*Data items:*
<<<<

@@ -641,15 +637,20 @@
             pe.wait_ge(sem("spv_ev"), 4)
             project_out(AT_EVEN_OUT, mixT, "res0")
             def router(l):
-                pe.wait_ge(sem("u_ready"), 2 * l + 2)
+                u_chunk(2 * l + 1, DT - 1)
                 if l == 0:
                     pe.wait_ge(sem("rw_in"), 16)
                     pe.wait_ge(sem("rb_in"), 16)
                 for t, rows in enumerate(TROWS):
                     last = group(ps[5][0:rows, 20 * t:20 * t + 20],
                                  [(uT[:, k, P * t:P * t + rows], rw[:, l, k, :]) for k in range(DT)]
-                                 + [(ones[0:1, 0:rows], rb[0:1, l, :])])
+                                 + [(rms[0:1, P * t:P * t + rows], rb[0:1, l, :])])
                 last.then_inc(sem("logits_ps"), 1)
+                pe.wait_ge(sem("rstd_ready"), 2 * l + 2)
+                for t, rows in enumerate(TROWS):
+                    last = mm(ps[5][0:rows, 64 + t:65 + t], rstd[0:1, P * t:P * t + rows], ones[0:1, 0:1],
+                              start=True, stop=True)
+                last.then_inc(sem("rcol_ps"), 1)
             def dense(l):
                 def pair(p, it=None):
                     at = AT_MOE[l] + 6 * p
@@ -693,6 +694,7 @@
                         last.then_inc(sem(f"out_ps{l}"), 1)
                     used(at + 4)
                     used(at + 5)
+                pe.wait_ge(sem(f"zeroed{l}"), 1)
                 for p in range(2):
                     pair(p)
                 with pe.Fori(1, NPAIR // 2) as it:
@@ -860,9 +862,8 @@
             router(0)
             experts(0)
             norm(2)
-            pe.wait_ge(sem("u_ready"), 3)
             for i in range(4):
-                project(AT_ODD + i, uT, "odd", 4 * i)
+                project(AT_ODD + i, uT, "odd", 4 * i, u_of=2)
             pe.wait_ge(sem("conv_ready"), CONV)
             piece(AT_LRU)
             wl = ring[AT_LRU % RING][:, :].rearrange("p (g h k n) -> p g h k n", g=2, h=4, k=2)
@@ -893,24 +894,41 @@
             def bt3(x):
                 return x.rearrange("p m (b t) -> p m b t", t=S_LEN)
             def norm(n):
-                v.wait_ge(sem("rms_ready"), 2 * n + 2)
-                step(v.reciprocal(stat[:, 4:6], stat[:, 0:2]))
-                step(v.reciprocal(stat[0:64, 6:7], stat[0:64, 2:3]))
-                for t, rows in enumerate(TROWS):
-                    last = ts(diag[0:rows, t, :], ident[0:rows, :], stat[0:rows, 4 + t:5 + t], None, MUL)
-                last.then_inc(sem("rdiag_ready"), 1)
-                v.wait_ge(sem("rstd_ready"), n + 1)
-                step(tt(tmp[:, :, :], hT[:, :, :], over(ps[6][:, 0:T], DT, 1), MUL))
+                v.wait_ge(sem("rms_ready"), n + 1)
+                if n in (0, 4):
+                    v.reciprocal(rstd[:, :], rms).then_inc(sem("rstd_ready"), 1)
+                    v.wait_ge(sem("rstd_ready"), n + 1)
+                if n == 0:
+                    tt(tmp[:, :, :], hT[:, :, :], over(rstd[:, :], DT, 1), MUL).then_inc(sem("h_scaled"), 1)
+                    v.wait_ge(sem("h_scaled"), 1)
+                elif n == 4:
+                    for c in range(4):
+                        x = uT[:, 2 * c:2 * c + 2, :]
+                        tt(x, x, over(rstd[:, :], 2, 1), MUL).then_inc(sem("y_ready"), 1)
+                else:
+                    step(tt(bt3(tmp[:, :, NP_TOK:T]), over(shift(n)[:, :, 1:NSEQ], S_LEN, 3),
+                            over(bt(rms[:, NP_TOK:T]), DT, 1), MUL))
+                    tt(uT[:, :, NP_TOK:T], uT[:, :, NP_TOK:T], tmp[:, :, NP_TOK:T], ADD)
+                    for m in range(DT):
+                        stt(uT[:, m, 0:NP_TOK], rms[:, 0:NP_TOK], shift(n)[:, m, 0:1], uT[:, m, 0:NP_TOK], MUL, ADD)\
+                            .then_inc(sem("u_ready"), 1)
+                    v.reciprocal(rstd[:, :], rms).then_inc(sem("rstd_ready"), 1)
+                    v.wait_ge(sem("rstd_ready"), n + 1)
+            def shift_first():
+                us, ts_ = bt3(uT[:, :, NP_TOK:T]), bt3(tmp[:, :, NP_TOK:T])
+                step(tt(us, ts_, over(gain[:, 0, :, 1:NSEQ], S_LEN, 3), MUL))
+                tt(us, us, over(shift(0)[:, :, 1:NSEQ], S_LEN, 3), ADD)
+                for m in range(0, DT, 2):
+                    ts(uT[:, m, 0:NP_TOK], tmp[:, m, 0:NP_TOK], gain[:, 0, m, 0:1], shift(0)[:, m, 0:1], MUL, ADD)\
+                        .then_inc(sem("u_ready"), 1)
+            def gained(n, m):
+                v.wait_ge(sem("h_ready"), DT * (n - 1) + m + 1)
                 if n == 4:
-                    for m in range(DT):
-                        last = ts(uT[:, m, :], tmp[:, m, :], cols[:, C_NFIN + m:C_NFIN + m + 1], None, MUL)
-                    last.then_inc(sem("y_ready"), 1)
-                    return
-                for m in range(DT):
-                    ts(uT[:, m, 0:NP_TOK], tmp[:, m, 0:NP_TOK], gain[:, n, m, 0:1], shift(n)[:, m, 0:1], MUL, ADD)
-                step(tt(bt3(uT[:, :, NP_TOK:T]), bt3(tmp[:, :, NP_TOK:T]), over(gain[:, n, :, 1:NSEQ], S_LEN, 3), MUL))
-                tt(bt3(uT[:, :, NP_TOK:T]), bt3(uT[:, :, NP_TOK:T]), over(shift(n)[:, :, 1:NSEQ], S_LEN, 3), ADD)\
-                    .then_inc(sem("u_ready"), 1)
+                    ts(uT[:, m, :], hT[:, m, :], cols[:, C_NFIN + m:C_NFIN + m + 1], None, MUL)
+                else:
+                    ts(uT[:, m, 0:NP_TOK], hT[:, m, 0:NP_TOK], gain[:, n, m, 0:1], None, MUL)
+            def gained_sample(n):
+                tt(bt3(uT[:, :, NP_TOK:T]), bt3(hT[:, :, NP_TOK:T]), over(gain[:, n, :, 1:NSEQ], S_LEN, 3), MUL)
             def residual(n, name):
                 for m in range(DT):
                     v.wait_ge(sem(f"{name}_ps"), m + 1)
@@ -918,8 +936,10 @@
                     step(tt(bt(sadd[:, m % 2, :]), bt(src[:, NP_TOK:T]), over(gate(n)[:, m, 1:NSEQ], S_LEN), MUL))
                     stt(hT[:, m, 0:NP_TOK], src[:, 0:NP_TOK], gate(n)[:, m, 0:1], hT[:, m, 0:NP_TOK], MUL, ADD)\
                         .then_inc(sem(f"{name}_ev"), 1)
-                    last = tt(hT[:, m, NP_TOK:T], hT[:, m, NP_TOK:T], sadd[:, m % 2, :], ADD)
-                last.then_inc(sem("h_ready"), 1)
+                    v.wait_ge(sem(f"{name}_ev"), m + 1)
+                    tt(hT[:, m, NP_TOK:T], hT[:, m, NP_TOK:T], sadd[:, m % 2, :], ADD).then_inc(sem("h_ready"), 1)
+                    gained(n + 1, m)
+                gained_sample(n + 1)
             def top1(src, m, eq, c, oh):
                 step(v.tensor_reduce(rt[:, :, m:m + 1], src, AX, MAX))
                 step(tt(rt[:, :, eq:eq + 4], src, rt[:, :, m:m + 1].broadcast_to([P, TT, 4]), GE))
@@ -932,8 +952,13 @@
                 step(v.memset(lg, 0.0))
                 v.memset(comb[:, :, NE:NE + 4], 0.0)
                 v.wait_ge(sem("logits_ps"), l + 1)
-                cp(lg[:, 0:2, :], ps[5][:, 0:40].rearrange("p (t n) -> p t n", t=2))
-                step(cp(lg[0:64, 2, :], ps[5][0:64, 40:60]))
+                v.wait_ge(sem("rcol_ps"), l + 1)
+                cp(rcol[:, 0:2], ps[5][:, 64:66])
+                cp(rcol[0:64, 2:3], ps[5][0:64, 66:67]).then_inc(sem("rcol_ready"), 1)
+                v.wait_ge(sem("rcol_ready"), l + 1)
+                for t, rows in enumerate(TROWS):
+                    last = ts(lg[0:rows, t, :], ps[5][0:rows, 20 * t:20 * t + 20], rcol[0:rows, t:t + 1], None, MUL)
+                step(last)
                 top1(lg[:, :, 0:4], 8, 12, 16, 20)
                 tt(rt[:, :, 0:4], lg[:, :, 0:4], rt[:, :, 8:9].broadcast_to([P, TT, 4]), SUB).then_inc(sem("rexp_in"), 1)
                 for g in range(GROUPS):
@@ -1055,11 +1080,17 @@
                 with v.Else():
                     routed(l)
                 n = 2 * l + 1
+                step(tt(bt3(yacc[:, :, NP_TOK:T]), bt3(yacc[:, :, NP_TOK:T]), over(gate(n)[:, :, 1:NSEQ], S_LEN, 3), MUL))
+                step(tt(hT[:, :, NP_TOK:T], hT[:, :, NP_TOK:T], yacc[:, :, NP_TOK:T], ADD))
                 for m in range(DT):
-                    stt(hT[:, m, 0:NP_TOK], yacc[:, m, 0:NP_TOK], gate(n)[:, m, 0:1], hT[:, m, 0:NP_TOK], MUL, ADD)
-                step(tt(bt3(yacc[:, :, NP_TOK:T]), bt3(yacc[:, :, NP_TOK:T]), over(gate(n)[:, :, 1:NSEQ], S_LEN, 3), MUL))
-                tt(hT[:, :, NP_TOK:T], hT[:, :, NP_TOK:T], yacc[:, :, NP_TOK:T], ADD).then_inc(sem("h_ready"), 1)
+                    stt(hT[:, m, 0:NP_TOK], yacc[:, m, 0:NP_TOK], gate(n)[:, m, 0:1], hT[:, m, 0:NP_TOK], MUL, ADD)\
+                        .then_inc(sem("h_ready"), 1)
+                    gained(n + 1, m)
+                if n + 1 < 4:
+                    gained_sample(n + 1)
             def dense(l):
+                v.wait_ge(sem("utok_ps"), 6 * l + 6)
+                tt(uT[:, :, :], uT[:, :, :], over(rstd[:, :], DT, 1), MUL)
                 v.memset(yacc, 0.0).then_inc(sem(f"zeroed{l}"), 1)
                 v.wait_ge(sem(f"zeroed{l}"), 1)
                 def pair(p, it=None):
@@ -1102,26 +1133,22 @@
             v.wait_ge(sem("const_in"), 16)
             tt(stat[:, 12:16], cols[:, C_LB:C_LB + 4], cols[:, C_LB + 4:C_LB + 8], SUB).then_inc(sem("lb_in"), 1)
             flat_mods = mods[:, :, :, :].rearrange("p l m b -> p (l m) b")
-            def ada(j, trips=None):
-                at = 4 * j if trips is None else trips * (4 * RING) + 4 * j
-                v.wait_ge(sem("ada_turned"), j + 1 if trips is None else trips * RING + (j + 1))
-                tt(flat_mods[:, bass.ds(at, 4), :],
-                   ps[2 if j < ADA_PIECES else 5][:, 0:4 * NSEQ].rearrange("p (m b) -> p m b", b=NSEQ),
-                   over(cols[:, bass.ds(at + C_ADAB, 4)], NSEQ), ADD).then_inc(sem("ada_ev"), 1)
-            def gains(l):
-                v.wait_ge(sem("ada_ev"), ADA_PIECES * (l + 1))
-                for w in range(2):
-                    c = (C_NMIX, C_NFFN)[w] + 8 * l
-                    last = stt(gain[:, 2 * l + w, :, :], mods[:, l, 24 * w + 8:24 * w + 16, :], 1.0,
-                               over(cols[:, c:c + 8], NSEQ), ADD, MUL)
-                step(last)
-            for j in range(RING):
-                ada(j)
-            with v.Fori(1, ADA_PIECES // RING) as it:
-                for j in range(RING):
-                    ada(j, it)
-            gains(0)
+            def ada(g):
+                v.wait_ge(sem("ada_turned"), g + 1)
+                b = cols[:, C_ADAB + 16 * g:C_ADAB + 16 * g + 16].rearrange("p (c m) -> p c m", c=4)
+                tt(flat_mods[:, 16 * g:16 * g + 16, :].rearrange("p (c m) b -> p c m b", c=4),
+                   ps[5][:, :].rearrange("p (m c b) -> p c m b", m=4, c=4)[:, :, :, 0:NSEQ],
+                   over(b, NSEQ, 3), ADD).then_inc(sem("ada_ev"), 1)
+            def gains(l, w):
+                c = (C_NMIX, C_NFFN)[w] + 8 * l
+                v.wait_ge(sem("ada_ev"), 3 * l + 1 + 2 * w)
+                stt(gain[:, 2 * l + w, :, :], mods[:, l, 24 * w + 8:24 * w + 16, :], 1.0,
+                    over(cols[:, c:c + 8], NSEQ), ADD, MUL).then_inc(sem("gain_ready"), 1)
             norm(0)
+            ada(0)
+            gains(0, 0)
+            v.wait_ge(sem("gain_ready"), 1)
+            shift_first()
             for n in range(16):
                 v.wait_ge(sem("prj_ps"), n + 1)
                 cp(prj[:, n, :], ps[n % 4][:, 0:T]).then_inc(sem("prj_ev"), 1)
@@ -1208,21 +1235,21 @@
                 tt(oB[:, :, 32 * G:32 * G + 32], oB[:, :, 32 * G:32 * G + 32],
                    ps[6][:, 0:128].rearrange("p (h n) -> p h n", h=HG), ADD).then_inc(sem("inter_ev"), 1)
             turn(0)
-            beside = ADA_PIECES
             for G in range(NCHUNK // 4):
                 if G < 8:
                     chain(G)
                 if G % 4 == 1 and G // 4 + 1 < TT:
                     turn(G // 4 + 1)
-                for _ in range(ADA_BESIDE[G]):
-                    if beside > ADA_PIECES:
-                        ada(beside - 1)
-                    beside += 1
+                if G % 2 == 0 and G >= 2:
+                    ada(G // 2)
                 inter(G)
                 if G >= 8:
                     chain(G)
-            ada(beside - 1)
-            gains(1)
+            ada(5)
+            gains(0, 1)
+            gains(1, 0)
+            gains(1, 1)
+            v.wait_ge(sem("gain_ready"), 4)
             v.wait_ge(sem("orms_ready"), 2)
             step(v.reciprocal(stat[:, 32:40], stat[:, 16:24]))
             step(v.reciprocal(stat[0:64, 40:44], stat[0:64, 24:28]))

>>>>

*What the task asks:*
Among the entries above, determine how many lines contain "trips", then output only that number.

*Response below:*
3